-- THE DATA --
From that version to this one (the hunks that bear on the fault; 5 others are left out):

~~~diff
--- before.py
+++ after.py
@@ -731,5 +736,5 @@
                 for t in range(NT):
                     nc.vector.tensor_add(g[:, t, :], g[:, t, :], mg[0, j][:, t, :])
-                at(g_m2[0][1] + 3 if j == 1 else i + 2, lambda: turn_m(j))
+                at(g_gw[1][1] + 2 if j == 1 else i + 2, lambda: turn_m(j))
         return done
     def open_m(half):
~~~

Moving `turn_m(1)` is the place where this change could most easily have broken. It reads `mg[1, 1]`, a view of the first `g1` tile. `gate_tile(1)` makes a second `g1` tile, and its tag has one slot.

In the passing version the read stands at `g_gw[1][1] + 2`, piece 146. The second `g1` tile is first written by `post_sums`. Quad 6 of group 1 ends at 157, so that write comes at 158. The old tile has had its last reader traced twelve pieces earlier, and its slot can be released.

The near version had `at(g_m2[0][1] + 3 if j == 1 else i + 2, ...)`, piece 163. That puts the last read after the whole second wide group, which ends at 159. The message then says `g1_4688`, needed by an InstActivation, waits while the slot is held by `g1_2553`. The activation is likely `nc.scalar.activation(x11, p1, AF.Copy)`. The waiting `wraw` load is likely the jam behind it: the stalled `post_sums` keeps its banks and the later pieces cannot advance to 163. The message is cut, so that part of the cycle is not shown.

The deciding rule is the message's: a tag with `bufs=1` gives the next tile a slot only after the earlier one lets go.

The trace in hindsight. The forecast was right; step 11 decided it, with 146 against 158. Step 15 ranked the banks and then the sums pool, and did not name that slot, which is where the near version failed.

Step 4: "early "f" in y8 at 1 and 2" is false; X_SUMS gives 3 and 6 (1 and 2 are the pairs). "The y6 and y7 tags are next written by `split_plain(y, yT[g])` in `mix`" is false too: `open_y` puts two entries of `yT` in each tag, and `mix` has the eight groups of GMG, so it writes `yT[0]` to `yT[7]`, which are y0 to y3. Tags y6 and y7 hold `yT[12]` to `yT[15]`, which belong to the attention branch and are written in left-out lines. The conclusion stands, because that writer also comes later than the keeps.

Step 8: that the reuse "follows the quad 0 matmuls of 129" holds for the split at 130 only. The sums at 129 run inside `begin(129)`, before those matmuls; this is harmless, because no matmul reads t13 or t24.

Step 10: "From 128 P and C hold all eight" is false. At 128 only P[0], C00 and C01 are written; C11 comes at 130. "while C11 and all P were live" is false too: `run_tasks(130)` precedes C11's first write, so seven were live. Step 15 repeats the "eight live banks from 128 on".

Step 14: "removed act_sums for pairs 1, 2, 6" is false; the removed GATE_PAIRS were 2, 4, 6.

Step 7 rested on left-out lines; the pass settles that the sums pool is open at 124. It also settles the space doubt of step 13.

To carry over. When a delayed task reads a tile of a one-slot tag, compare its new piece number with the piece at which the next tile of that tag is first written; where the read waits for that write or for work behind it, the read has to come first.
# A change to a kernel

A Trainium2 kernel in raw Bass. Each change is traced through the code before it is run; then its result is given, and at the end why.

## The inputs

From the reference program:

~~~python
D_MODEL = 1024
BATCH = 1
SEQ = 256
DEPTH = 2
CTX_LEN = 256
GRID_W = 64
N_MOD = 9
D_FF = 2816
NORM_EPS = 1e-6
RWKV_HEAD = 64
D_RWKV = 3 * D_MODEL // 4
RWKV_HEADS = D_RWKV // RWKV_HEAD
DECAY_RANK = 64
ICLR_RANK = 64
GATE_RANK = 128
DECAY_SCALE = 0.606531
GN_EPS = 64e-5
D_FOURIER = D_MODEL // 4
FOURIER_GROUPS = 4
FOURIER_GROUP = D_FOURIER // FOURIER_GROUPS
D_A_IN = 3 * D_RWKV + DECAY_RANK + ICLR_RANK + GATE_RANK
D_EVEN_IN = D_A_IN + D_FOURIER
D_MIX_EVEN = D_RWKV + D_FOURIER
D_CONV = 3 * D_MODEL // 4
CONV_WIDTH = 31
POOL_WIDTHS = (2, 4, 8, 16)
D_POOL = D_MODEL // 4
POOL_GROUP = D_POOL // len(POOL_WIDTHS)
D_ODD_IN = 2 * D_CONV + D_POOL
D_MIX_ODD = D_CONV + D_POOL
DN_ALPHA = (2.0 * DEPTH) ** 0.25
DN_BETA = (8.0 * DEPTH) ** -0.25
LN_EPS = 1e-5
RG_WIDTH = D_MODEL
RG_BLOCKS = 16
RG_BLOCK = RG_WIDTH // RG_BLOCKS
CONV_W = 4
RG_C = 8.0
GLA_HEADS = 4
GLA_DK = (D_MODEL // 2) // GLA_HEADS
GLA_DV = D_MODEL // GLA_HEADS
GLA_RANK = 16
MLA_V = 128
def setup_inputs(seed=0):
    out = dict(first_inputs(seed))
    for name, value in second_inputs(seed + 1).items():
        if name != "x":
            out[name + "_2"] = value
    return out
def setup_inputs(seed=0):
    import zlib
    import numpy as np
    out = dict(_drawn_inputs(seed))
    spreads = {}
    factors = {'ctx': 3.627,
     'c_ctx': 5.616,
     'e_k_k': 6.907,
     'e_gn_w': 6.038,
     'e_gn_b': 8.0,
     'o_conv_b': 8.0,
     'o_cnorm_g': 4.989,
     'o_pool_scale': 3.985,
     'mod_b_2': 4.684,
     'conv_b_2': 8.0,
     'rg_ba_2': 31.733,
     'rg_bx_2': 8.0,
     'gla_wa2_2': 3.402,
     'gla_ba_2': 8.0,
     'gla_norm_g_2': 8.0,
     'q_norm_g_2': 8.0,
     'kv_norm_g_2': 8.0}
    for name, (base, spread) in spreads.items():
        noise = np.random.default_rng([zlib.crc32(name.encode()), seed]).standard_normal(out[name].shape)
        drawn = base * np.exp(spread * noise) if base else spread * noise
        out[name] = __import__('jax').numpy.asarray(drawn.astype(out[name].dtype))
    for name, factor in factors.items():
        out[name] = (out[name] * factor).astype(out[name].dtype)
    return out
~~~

-- WHAT IS BEING ASKED --
Lines with "spreads": return each one from the data above.

-- ANSWER FOR THE TASK --
    spreads = {}
    for name, (base, spread) in spreads.items():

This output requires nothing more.